(Data entries)
--------------------------------------------------

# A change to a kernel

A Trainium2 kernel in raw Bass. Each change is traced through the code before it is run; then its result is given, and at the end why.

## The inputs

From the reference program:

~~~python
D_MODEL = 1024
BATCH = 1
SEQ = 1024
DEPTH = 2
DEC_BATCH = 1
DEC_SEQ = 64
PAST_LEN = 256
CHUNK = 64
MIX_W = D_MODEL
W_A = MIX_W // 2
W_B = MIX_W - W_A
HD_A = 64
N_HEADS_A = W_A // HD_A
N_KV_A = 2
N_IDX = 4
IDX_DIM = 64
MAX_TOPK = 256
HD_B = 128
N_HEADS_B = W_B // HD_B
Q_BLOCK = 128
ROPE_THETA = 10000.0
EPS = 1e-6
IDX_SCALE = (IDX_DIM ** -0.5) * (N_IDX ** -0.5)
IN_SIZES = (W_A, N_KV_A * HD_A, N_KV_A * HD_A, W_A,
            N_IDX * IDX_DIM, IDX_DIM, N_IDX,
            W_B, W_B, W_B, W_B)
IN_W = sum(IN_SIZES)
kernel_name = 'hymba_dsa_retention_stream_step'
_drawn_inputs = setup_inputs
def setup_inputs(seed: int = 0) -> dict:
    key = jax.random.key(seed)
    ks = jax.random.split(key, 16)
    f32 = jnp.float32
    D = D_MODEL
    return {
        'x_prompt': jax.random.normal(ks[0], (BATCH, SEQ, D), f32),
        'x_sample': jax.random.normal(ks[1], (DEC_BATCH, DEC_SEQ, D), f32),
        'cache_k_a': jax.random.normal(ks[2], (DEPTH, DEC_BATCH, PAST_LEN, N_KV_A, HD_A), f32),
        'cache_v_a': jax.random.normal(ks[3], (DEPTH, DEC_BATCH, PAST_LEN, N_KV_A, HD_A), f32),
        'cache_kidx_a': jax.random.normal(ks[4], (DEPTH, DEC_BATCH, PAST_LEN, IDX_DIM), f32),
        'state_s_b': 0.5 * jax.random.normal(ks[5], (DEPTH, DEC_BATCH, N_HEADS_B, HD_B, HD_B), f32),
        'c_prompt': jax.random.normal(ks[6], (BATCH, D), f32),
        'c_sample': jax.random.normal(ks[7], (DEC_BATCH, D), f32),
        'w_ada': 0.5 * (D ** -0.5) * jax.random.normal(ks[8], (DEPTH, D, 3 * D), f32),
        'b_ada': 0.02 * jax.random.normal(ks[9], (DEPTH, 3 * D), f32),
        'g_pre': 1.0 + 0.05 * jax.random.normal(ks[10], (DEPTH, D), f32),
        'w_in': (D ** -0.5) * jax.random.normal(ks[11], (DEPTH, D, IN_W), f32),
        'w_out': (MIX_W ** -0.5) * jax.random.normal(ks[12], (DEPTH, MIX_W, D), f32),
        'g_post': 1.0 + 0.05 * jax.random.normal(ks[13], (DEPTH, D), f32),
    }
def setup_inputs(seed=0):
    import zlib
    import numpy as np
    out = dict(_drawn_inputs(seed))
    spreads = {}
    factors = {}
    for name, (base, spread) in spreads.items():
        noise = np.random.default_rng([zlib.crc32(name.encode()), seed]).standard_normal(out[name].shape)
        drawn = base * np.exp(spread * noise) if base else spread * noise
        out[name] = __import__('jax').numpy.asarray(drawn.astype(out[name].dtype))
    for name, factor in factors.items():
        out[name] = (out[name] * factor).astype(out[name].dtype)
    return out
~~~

--------------------------------------------------

PROBLEM
Restate each record word for word.

PROBLEM SOLUTION
# A change to a kernel

A Trainium2 kernel in raw Bass. Each change is traced through the code before it is run; then its result is given, and at the end why.

## The inputs

From the reference program:

~~~python
D_MODEL = 1024
BATCH = 1
SEQ = 1024
DEPTH = 2
DEC_BATCH = 1
DEC_SEQ = 64
PAST_LEN = 256
CHUNK = 64
MIX_W = D_MODEL
W_A = MIX_W // 2
W_B = MIX_W - W_A
HD_A = 64
N_HEADS_A = W_A // HD_A
N_KV_A = 2
N_IDX = 4
IDX_DIM = 64
MAX_TOPK = 256
HD_B = 128
N_HEADS_B = W_B // HD_B
Q_BLOCK = 128
ROPE_THETA = 10000.0
EPS = 1e-6
IDX_SCALE = (IDX_DIM ** -0.5) * (N_IDX ** -0.5)
IN_SIZES = (W_A, N_KV_A * HD_A, N_KV_A * HD_A, W_A,
            N_IDX * IDX_DIM, IDX_DIM, N_IDX,
            W_B, W_B, W_B, W_B)
IN_W = sum(IN_SIZES)
kernel_name = 'hymba_dsa_retention_stream_step'
_drawn_inputs = setup_inputs
def setup_inputs(seed: int = 0) -> dict:
    key = jax.random.key(seed)
    ks = jax.random.split(key, 16)
    f32 = jnp.float32
    D = D_MODEL
    return {
        'x_prompt': jax.random.normal(ks[0], (BATCH, SEQ, D), f32),
        'x_sample': jax.random.normal(ks[1], (DEC_BATCH, DEC_SEQ, D), f32),
        'cache_k_a': jax.random.normal(ks[2], (DEPTH, DEC_BATCH, PAST_LEN, N_KV_A, HD_A), f32),
        'cache_v_a': jax.random.normal(ks[3], (DEPTH, DEC_BATCH, PAST_LEN, N_KV_A, HD_A), f32),
        'cache_kidx_a': jax.random.normal(ks[4], (DEPTH, DEC_BATCH, PAST_LEN, IDX_DIM), f32),
        'state_s_b': 0.5 * jax.random.normal(ks[5], (DEPTH, DEC_BATCH, N_HEADS_B, HD_B, HD_B), f32),
        'c_prompt': jax.random.normal(ks[6], (BATCH, D), f32),
        'c_sample': jax.random.normal(ks[7], (DEC_BATCH, D), f32),
        'w_ada': 0.5 * (D ** -0.5) * jax.random.normal(ks[8], (DEPTH, D, 3 * D), f32),
        'b_ada': 0.02 * jax.random.normal(ks[9], (DEPTH, 3 * D), f32),
        'g_pre': 1.0 + 0.05 * jax.random.normal(ks[10], (DEPTH, D), f32),
        'w_in': (D ** -0.5) * jax.random.normal(ks[11], (DEPTH, D, IN_W), f32),
        'w_out': (MIX_W ** -0.5) * jax.random.normal(ks[12], (DEPTH, MIX_W, D), f32),
        'g_post': 1.0 + 0.05 * jax.random.normal(ks[13], (DEPTH, D), f32),
    }
def setup_inputs(seed=0):
    import zlib
    import numpy as np
    out = dict(_drawn_inputs(seed))
    spreads = {}
    factors = {}
    for name, (base, spread) in spreads.items():
        noise = np.random.default_rng([zlib.crc32(name.encode()), seed]).standard_normal(out[name].shape)
        drawn = base * np.exp(spread * noise) if base else spread * noise
        out[name] = __import__('jax').numpy.asarray(drawn.astype(out[name].dtype))
    for name, factor in factors.items():
        out[name] = (out[name] * factor).astype(out[name].dtype)
    return out
~~~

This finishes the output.